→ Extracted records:

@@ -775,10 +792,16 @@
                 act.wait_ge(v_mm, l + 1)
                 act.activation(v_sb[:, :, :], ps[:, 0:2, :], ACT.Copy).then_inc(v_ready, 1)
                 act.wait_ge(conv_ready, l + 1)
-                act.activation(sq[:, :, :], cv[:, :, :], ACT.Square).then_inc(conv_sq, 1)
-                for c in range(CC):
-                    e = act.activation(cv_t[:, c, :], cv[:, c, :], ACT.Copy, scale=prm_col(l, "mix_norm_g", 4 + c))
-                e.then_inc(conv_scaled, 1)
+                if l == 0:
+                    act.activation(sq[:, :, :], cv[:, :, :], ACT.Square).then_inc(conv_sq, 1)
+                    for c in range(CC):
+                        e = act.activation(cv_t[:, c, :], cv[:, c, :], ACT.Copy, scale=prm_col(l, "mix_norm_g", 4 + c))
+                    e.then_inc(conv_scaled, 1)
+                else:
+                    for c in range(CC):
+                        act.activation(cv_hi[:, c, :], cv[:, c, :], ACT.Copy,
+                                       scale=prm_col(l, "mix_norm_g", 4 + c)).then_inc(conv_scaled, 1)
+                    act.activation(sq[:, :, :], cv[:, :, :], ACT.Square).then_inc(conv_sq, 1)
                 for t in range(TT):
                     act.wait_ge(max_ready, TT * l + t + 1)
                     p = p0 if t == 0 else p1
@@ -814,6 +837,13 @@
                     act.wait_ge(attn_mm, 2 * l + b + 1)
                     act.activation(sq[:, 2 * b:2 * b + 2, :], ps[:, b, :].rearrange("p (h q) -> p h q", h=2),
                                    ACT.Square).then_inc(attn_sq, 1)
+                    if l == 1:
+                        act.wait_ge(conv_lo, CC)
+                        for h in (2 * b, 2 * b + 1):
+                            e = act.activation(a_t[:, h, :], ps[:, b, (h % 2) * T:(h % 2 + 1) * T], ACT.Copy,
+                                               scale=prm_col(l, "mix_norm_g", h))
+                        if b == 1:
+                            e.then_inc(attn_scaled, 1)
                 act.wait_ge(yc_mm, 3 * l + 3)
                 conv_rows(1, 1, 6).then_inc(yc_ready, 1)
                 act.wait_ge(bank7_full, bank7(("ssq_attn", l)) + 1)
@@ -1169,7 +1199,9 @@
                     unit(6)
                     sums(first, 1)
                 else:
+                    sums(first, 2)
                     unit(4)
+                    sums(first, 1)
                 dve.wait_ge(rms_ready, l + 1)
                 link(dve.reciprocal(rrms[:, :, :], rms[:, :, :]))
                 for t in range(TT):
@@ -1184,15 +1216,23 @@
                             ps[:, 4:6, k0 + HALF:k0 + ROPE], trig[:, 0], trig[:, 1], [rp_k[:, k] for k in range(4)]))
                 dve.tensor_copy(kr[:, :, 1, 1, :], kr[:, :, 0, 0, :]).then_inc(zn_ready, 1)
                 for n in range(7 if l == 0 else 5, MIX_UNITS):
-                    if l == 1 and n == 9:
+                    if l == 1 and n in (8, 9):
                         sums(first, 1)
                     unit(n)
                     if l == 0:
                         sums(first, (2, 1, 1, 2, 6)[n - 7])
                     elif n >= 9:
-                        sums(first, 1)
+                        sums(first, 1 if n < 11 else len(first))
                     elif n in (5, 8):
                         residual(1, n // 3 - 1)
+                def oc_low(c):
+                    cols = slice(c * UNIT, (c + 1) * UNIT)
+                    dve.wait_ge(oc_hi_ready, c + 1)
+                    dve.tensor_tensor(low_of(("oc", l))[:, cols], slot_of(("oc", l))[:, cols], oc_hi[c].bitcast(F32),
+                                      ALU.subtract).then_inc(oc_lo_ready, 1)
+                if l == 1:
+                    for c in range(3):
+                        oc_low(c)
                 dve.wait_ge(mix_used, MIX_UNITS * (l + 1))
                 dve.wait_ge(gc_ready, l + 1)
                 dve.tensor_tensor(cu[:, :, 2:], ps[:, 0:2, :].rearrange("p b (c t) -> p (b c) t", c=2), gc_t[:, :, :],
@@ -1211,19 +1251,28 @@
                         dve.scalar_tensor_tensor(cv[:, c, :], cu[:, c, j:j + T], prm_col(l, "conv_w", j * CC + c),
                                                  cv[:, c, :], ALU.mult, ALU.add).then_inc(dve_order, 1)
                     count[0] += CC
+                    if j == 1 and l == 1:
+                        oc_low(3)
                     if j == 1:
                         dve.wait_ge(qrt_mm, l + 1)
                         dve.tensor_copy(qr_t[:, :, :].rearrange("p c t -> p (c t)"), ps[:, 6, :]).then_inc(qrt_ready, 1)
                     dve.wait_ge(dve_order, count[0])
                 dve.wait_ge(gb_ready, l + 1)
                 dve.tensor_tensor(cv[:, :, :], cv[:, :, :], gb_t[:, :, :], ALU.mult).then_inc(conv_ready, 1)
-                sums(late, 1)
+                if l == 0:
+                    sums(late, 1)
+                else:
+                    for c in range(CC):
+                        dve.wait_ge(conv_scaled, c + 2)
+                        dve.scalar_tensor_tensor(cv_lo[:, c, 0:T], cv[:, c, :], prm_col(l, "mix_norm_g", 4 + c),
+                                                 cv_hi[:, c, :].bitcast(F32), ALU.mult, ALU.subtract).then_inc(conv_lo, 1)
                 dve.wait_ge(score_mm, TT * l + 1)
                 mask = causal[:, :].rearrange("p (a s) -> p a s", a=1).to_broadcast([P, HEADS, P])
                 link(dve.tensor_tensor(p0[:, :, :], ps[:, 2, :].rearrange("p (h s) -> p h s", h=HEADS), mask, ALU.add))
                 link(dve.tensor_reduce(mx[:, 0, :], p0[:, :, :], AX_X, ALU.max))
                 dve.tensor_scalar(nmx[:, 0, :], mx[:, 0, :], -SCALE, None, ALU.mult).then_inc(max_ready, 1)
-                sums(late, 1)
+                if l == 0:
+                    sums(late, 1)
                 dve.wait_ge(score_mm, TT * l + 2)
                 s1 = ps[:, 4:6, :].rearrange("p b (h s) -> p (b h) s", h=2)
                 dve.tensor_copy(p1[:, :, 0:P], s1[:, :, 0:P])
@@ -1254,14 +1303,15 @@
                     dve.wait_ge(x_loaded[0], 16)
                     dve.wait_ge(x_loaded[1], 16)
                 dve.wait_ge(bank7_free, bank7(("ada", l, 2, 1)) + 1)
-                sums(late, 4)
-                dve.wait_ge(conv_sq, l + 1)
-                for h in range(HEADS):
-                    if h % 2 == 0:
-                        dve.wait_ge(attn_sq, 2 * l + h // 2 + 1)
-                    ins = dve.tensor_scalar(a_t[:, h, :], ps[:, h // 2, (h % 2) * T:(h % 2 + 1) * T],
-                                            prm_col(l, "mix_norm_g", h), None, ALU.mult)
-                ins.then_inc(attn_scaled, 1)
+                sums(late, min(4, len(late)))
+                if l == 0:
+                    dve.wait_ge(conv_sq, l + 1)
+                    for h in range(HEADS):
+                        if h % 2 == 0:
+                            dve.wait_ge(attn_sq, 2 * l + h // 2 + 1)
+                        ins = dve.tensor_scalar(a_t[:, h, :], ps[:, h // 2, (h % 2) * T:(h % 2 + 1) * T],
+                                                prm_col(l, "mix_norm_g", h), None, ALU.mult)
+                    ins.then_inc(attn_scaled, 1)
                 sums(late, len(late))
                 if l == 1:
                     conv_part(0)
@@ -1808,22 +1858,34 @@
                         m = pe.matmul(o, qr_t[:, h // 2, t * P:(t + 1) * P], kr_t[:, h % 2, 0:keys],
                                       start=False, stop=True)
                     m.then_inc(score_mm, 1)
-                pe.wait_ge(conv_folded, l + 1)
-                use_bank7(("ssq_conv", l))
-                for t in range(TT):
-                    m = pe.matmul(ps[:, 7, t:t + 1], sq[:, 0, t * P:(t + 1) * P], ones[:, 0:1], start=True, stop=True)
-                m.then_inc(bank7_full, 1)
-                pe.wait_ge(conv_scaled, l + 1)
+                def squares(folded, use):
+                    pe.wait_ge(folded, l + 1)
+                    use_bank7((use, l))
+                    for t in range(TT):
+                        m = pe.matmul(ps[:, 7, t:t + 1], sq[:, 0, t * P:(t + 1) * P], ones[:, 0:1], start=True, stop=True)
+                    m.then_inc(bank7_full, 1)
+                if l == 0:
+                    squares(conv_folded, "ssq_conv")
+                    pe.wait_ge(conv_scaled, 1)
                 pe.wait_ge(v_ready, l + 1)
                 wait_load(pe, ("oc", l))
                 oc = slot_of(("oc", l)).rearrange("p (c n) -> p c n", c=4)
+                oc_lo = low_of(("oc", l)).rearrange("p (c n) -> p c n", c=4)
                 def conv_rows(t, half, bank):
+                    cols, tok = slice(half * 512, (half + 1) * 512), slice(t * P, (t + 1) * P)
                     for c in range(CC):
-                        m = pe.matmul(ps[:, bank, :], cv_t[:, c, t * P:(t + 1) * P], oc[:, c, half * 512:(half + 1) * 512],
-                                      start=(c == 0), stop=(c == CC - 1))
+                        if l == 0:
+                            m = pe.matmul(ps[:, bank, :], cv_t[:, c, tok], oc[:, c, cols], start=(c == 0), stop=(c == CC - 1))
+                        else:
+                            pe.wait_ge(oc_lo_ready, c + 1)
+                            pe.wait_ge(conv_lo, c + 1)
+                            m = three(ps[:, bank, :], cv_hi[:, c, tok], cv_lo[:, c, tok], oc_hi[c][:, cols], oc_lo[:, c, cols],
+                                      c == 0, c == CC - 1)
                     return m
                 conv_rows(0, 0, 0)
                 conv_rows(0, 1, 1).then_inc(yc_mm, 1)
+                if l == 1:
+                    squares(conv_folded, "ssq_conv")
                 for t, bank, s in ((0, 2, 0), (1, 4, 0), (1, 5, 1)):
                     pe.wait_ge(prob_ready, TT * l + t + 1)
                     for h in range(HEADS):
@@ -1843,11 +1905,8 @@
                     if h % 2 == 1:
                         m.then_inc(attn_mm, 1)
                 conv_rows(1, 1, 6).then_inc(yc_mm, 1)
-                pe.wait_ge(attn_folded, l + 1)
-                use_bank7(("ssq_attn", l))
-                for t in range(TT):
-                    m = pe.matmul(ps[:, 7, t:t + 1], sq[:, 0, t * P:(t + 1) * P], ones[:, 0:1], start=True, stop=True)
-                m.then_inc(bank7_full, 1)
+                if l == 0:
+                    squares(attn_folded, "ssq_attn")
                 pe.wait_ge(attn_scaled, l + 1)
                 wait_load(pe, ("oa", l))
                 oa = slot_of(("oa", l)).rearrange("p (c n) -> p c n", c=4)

→ Requirement: Out of the data above, set down the lines from the one with "dve.tensor_copy(p1[:, :, 0:P], s1[:, :, 0:P])" to the one with "m.then_inc(score_mm, 1)", both included, exactly as written and with no additions.

→ Expected answer:
                 dve.tensor_copy(p1[:, :, 0:P], s1[:, :, 0:P])
@@ -1254,14 +1303,15 @@
                     dve.wait_ge(x_loaded[0], 16)
                     dve.wait_ge(x_loaded[1], 16)
                 dve.wait_ge(bank7_free, bank7(("ada", l, 2, 1)) + 1)
-                sums(late, 4)
-                dve.wait_ge(conv_sq, l + 1)
-                for h in range(HEADS):
-                    if h % 2 == 0:
-                        dve.wait_ge(attn_sq, 2 * l + h // 2 + 1)
-                    ins = dve.tensor_scalar(a_t[:, h, :], ps[:, h // 2, (h % 2) * T:(h % 2 + 1) * T],
-                                            prm_col(l, "mix_norm_g", h), None, ALU.mult)
-                ins.then_inc(attn_scaled, 1)
+                sums(late, min(4, len(late)))
+                if l == 0:
+                    dve.wait_ge(conv_sq, l + 1)
+                    for h in range(HEADS):
+                        if h % 2 == 0:
+                            dve.wait_ge(attn_sq, 2 * l + h // 2 + 1)
+                        ins = dve.tensor_scalar(a_t[:, h, :], ps[:, h // 2, (h % 2) * T:(h % 2 + 1) * T],
+                                                prm_col(l, "mix_norm_g", h), None, ALU.mult)
+                    ins.then_inc(attn_scaled, 1)
                 sums(late, len(late))
                 if l == 1:
                     conv_part(0)
@@ -1808,22 +1858,34 @@
                         m = pe.matmul(o, qr_t[:, h // 2, t * P:(t + 1) * P], kr_t[:, h % 2, 0:keys],
                                       start=False, stop=True)
                     m.then_inc(score_mm, 1)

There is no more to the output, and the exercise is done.